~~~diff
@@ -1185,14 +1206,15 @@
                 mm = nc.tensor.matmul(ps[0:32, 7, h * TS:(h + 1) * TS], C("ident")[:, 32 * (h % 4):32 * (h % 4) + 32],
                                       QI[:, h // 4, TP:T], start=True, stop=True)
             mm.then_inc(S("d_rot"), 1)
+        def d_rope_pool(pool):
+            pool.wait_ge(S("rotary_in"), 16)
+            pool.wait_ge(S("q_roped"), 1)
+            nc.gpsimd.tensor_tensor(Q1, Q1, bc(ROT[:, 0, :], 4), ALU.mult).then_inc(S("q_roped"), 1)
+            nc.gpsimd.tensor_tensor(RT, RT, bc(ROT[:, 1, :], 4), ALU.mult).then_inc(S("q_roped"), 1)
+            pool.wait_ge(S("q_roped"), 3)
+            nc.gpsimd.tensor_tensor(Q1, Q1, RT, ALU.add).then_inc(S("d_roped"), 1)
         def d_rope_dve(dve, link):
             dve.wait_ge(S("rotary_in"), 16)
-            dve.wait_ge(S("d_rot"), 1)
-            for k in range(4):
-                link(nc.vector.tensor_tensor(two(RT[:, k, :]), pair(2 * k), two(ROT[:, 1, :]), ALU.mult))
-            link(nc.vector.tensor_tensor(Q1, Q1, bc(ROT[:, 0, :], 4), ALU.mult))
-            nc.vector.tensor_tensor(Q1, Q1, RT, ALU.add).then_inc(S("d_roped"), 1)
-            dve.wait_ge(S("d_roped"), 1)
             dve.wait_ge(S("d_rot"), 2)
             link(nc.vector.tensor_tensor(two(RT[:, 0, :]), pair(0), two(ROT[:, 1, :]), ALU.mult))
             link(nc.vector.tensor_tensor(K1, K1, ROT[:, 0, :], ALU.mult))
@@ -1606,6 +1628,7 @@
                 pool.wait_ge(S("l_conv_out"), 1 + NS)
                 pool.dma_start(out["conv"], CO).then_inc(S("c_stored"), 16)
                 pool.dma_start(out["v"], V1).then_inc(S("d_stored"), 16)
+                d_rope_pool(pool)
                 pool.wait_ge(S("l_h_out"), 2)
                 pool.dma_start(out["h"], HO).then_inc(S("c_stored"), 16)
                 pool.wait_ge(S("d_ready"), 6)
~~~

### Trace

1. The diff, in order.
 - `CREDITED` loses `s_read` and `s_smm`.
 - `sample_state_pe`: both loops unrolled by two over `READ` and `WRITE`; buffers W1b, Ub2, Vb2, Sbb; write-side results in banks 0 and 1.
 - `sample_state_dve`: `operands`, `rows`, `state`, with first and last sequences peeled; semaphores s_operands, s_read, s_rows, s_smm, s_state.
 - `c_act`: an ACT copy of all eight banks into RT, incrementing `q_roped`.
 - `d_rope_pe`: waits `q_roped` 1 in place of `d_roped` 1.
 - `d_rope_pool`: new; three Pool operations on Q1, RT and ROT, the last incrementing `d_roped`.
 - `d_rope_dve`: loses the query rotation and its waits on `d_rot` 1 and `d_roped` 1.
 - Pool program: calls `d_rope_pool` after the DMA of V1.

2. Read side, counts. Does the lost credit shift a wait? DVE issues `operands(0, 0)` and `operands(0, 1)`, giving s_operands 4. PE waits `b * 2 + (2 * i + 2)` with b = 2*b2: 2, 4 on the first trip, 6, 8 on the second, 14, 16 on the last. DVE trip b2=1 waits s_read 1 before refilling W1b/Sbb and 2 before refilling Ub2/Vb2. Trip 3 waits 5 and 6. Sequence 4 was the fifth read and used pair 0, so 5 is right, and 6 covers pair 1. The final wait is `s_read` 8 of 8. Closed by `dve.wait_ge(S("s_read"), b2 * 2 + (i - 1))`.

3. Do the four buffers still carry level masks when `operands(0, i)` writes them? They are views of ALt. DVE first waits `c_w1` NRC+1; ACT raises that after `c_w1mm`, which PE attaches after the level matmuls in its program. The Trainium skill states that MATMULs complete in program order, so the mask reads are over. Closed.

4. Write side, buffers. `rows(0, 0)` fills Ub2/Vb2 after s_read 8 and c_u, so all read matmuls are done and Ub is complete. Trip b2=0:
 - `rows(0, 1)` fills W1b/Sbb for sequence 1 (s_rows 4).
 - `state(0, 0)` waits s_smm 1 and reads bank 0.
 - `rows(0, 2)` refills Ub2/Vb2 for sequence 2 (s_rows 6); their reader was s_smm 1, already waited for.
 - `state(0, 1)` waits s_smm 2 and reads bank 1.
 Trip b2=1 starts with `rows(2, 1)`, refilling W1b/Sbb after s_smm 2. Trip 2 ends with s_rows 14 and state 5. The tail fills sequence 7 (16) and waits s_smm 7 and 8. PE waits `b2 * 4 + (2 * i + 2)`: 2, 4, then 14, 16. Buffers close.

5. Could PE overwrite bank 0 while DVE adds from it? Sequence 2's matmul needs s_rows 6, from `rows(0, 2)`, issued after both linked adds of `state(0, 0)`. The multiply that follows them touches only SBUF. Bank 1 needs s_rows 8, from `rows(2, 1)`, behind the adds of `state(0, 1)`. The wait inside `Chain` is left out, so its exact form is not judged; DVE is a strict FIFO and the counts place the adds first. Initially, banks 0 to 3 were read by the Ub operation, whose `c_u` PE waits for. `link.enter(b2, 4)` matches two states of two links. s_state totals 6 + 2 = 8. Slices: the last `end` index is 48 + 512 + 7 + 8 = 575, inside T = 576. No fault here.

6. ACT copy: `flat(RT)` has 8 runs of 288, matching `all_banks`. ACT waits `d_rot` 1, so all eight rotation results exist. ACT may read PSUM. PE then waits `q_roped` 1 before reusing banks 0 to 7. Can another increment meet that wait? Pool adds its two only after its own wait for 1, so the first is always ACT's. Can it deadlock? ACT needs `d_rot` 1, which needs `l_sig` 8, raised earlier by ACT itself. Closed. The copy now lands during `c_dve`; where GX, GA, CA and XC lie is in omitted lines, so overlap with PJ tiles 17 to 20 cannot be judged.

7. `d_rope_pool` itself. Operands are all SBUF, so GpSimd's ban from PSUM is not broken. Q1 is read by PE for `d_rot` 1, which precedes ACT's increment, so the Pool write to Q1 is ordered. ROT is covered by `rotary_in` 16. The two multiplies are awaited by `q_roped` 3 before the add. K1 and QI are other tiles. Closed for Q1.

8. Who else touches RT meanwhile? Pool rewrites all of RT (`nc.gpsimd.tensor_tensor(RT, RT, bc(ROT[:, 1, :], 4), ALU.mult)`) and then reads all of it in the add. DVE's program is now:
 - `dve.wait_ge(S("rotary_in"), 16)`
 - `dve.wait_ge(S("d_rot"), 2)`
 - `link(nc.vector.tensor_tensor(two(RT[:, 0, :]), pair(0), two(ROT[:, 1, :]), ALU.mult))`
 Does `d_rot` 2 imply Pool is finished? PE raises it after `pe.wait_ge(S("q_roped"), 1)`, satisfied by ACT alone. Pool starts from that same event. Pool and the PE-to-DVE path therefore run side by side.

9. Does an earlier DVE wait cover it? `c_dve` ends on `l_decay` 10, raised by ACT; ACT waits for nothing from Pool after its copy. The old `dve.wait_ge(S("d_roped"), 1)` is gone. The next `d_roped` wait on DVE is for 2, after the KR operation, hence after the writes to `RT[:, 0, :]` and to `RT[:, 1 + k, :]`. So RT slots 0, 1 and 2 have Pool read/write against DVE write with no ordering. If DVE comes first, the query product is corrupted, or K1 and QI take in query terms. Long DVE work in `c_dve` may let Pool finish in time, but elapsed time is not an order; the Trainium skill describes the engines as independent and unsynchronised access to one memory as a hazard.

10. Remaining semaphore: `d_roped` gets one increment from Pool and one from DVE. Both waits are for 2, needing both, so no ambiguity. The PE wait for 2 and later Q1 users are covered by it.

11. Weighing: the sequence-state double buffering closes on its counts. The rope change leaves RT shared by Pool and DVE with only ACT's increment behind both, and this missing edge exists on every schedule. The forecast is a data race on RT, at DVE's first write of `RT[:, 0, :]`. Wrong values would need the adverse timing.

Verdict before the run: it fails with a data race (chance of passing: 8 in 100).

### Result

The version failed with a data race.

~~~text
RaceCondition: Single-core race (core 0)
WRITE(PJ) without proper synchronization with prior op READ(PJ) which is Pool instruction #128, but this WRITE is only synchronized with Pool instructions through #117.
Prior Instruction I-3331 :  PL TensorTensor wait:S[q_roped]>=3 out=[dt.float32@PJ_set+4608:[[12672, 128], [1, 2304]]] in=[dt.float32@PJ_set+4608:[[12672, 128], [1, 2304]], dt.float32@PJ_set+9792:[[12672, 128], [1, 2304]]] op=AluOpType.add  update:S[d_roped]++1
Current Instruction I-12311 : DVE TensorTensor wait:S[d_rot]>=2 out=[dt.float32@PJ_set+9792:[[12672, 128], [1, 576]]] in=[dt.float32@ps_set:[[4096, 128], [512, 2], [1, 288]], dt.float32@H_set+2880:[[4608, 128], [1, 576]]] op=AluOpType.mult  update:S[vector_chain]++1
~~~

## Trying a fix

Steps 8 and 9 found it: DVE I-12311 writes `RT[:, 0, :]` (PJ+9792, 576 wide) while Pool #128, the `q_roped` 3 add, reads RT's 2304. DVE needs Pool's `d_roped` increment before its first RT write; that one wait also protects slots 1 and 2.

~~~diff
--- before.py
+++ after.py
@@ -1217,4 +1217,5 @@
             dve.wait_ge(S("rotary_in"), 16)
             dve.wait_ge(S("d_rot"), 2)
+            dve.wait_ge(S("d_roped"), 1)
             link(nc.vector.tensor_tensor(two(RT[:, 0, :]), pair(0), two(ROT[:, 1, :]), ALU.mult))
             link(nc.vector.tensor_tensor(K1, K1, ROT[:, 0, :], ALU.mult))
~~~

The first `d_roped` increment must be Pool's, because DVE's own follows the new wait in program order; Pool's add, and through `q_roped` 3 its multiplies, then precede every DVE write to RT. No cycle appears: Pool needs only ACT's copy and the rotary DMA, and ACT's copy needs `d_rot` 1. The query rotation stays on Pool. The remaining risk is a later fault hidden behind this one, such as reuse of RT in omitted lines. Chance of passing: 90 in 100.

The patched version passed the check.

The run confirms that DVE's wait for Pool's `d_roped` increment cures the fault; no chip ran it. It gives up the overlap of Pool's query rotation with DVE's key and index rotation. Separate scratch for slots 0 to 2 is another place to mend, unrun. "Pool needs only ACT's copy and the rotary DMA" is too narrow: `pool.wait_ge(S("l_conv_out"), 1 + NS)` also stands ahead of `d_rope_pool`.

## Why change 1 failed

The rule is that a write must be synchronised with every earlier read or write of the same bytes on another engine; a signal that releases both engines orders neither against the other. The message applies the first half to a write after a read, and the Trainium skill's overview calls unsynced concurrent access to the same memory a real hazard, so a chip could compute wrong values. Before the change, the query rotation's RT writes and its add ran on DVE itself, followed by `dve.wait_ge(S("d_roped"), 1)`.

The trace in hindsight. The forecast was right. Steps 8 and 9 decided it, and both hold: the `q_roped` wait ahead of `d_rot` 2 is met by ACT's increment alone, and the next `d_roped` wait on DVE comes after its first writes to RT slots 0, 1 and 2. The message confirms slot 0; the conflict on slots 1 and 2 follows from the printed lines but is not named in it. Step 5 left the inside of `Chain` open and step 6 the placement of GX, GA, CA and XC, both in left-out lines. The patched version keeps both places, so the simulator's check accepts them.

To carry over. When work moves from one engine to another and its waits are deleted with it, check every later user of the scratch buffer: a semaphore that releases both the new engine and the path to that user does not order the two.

· · · ·

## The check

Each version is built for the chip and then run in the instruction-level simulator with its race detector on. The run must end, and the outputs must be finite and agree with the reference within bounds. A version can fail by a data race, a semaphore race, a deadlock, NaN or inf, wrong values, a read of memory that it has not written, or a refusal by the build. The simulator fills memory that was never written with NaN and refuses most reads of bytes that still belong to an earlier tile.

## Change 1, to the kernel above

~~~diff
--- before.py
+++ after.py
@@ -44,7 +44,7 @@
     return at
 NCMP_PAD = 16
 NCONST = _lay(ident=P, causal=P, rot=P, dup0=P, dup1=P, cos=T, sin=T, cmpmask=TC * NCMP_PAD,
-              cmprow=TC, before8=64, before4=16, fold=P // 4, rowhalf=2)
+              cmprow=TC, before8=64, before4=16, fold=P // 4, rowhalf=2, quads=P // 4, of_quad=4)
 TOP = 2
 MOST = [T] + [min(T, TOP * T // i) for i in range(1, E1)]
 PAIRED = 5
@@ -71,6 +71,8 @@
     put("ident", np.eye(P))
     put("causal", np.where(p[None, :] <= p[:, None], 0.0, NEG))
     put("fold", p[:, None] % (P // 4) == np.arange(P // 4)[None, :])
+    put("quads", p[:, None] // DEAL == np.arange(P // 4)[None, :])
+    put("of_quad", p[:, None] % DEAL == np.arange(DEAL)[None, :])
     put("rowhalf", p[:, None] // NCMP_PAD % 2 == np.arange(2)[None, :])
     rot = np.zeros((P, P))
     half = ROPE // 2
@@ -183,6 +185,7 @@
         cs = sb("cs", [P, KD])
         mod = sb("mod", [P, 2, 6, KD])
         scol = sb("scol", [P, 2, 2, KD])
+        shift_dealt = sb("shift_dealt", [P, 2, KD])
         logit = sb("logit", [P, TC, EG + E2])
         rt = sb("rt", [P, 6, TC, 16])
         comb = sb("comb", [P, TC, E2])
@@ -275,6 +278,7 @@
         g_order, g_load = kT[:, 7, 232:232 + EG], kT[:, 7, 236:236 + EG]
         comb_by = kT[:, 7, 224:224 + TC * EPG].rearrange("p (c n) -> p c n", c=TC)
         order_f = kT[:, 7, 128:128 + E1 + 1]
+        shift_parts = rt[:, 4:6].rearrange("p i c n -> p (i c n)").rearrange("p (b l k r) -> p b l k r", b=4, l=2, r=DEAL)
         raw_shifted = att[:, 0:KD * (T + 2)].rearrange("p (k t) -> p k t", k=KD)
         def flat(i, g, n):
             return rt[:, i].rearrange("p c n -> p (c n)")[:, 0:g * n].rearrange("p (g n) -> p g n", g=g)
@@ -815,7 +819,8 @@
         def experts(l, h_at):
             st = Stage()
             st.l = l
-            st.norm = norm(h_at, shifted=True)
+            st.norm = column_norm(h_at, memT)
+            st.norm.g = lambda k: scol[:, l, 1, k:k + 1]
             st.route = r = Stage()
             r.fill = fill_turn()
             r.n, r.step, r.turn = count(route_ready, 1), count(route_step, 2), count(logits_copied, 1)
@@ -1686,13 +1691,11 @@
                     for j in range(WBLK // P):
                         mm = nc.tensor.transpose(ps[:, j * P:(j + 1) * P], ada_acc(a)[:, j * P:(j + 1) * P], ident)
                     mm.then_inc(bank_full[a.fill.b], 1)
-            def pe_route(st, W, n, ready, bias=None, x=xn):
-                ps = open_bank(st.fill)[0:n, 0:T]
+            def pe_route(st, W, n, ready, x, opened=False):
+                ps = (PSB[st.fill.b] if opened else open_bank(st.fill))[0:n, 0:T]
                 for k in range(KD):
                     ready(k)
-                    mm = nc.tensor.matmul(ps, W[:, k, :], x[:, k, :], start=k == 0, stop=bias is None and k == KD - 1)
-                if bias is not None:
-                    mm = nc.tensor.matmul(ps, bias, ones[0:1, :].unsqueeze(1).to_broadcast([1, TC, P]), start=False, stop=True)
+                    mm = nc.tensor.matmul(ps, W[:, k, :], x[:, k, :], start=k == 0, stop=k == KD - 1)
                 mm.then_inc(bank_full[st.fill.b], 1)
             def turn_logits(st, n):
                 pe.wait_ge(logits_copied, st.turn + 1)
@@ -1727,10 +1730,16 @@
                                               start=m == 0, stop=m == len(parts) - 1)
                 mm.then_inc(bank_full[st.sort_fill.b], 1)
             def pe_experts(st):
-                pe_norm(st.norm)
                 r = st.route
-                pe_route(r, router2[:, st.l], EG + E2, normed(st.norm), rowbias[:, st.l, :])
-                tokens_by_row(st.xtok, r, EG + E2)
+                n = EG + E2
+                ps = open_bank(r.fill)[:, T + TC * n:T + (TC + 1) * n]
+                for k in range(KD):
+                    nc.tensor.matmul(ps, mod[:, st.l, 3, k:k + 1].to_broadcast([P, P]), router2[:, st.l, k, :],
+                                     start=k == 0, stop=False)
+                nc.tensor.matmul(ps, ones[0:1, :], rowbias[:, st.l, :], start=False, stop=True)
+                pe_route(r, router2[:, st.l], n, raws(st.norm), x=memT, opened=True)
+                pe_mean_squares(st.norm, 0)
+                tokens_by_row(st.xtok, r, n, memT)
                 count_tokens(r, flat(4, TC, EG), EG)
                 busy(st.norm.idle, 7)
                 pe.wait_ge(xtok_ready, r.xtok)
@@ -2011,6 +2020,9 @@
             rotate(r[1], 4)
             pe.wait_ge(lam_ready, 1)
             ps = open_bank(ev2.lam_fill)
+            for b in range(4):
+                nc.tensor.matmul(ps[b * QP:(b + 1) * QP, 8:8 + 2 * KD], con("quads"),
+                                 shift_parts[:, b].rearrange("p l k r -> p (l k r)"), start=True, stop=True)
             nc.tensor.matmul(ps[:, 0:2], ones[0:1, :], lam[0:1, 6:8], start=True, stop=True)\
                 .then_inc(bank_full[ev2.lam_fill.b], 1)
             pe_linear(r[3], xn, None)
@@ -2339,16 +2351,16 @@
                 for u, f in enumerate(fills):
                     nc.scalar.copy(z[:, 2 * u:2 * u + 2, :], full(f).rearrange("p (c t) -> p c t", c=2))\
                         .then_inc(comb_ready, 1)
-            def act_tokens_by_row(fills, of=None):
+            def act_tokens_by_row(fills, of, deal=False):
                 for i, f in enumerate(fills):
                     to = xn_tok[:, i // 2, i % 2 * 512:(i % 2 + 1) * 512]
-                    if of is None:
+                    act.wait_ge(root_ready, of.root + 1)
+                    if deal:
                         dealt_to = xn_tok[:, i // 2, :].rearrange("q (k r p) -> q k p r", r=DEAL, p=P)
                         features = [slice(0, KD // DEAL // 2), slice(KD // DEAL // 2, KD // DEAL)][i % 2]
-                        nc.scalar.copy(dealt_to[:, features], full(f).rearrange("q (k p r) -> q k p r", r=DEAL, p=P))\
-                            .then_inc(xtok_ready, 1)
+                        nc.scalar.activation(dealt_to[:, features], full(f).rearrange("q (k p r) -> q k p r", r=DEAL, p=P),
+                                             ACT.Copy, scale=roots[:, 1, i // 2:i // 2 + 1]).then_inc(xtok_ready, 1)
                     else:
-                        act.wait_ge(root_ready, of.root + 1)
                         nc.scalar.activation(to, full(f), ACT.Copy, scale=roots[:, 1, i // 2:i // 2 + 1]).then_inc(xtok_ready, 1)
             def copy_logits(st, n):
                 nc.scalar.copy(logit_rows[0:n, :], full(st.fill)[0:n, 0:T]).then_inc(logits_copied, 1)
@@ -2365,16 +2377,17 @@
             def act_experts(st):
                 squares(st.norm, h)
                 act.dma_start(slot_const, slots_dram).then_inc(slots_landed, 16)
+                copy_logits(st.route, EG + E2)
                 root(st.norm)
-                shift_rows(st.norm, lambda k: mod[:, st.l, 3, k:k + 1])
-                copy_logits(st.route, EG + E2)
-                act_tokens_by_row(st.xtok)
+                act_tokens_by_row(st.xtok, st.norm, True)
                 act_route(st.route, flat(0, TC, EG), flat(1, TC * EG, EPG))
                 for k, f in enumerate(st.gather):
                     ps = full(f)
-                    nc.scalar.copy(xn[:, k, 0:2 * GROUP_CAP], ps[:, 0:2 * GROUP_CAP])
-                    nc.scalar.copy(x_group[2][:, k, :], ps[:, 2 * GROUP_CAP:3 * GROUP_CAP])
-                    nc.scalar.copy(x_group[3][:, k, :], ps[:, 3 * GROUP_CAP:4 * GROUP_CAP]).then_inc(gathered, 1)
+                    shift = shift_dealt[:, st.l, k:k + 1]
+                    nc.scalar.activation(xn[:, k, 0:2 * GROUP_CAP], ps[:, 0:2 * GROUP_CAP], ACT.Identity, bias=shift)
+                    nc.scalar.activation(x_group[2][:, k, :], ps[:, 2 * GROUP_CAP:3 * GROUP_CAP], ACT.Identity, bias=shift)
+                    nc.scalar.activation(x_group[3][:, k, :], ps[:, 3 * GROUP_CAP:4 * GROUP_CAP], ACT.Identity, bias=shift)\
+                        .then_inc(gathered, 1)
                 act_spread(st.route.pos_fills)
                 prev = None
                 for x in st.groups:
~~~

· · · ·

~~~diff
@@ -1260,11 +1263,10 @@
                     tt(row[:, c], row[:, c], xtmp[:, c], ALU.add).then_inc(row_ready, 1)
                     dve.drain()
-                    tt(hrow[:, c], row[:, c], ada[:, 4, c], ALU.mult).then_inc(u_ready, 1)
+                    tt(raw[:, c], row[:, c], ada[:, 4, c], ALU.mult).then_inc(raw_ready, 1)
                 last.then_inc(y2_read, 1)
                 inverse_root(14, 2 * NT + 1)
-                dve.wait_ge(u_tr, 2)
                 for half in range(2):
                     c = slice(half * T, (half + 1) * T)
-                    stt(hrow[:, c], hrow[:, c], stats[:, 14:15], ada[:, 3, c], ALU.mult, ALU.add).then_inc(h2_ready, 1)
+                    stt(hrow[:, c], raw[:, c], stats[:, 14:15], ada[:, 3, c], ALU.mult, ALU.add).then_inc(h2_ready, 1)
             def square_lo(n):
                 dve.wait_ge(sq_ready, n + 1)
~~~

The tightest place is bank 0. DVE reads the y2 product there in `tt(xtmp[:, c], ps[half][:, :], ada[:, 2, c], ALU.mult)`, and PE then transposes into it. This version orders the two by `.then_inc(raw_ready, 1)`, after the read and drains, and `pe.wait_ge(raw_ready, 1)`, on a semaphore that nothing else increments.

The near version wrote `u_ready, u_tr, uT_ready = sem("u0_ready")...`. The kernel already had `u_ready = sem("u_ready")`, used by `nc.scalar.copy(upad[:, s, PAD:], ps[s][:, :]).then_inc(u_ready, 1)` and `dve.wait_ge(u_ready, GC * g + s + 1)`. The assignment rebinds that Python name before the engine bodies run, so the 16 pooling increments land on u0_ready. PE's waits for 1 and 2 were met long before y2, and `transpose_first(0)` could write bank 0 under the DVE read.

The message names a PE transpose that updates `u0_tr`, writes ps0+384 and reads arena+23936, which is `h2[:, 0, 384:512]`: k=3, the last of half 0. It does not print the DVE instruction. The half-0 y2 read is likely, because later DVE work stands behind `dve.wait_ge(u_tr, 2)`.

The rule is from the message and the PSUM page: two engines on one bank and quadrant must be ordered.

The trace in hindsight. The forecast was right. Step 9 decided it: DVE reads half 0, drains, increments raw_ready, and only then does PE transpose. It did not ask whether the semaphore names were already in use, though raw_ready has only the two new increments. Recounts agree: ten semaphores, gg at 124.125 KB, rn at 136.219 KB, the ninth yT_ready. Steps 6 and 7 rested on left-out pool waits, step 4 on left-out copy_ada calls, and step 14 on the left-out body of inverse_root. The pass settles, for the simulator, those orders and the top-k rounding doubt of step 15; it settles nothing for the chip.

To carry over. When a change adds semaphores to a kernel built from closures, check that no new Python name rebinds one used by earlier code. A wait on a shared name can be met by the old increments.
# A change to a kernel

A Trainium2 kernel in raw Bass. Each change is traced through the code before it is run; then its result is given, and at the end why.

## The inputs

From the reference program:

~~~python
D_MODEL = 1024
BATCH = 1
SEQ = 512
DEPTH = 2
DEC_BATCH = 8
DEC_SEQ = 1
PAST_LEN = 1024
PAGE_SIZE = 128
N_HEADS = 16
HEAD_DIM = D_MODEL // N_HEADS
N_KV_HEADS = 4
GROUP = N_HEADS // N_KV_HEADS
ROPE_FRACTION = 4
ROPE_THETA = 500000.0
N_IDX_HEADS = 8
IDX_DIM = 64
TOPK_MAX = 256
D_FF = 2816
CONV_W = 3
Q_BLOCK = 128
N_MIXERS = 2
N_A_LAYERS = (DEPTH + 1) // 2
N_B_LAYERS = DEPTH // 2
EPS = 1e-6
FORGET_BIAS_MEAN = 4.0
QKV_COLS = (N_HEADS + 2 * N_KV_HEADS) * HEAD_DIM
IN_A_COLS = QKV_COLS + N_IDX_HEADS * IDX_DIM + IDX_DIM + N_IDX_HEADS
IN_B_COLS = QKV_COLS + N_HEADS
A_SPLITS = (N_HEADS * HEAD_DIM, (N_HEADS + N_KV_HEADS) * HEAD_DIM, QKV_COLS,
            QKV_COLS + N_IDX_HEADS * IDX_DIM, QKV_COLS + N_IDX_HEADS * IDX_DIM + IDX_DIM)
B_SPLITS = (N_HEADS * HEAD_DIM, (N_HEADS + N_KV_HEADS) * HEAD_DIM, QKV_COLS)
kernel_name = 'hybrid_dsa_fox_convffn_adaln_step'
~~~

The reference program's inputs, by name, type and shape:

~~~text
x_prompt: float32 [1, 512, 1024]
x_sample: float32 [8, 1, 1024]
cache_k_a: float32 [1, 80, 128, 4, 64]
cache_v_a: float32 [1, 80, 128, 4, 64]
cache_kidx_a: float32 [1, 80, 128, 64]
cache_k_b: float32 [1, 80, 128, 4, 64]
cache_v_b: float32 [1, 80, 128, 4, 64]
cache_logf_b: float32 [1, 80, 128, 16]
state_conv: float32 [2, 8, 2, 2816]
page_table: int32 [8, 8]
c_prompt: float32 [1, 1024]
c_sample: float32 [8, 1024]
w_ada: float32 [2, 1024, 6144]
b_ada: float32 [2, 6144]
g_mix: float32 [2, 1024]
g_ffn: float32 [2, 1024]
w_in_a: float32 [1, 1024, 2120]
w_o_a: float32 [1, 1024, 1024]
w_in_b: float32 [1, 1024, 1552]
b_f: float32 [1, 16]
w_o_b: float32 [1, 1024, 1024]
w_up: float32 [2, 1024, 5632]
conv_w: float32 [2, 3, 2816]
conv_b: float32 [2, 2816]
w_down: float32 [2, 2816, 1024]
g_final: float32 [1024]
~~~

· · · ·

## Task instructions
The stretch of entries above that starts with the line containing "2. Read side, counts." and goes on through the line containing "Trip b2=1 starts" is to be transcribed exactly, and no other line is to be transcribed.

## Reply
2. Read side, counts. Does the lost credit shift a wait? DVE issues `operands(0, 0)` and `operands(0, 1)`, giving s_operands 4. PE waits `b * 2 + (2 * i + 2)` with b = 2*b2: 2, 4 on the first trip, 6, 8 on the second, 14, 16 on the last. DVE trip b2=1 waits s_read 1 before refilling W1b/Sbb and 2 before refilling Ub2/Vb2. Trip 3 waits 5 and 6. Sequence 4 was the fifth read and used pair 0, so 5 is right, and 6 covers pair 1. The final wait is `s_read` 8 of 8. Closed by `dve.wait_ge(S("s_read"), b2 * 2 + (i - 1))`.

3. Do the four buffers still carry level masks when `operands(0, i)` writes them? They are views of ALt. DVE first waits `c_w1` NRC+1; ACT raises that after `c_w1mm`, which PE attaches after the level matmuls in its program. The Trainium skill states that MATMULs complete in program order, so the mask reads are over. Closed.

4. Write side, buffers. `rows(0, 0)` fills Ub2/Vb2 after s_read 8 and c_u, so all read matmuls are done and Ub is complete. Trip b2=0:
 - `rows(0, 1)` fills W1b/Sbb for sequence 1 (s_rows 4).
 - `state(0, 0)` waits s_smm 1 and reads bank 0.
 - `rows(0, 2)` refills Ub2/Vb2 for sequence 2 (s_rows 6); their reader was s_smm 1, already waited for.
 - `state(0, 1)` waits s_smm 2 and reads bank 1.
 Trip b2=1 starts with `rows(2, 1)`, refilling W1b/Sbb after s_smm 2. Trip 2 ends with s_rows 14 and state 5. The tail fills sequence 7 (16) and waits s_smm 7 and 8. PE waits `b2 * 4 + (2 * i + 2)`: 2, 4, then 14, 16. Buffers close.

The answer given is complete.